*Instructions for the task*: Within the material below, find each line bearing the word "every" and present it.

*Data segment*:
******

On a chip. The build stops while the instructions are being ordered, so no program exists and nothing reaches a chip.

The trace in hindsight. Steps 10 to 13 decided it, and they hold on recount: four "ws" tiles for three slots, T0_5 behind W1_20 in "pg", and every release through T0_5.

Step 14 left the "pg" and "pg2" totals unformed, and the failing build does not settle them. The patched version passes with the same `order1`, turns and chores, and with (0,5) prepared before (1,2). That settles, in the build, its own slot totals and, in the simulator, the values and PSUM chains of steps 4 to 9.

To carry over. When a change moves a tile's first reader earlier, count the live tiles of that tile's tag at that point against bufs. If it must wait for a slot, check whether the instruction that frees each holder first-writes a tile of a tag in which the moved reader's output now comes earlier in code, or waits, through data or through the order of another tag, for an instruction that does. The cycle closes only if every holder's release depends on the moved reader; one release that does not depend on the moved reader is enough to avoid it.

******

*Solution to this task*:
The trace in hindsight. Steps 10 to 13 decided it, and they hold on recount: four "ws" tiles for three slots, T0_5 behind W1_20 in "pg", and every release through T0_5.
To carry over. When a change moves a tile's first reader earlier, count the live tiles of that tile's tag at that point against bufs. If it must wait for a slot, check whether the instruction that frees each holder first-writes a tile of a tag in which the moved reader's output now comes earlier in code, or waits, through data or through the order of another tag, for an instruction that does. The cycle closes only if every holder's release depends on the moved reader; one release that does not depend on the moved reader is enough to avoid it.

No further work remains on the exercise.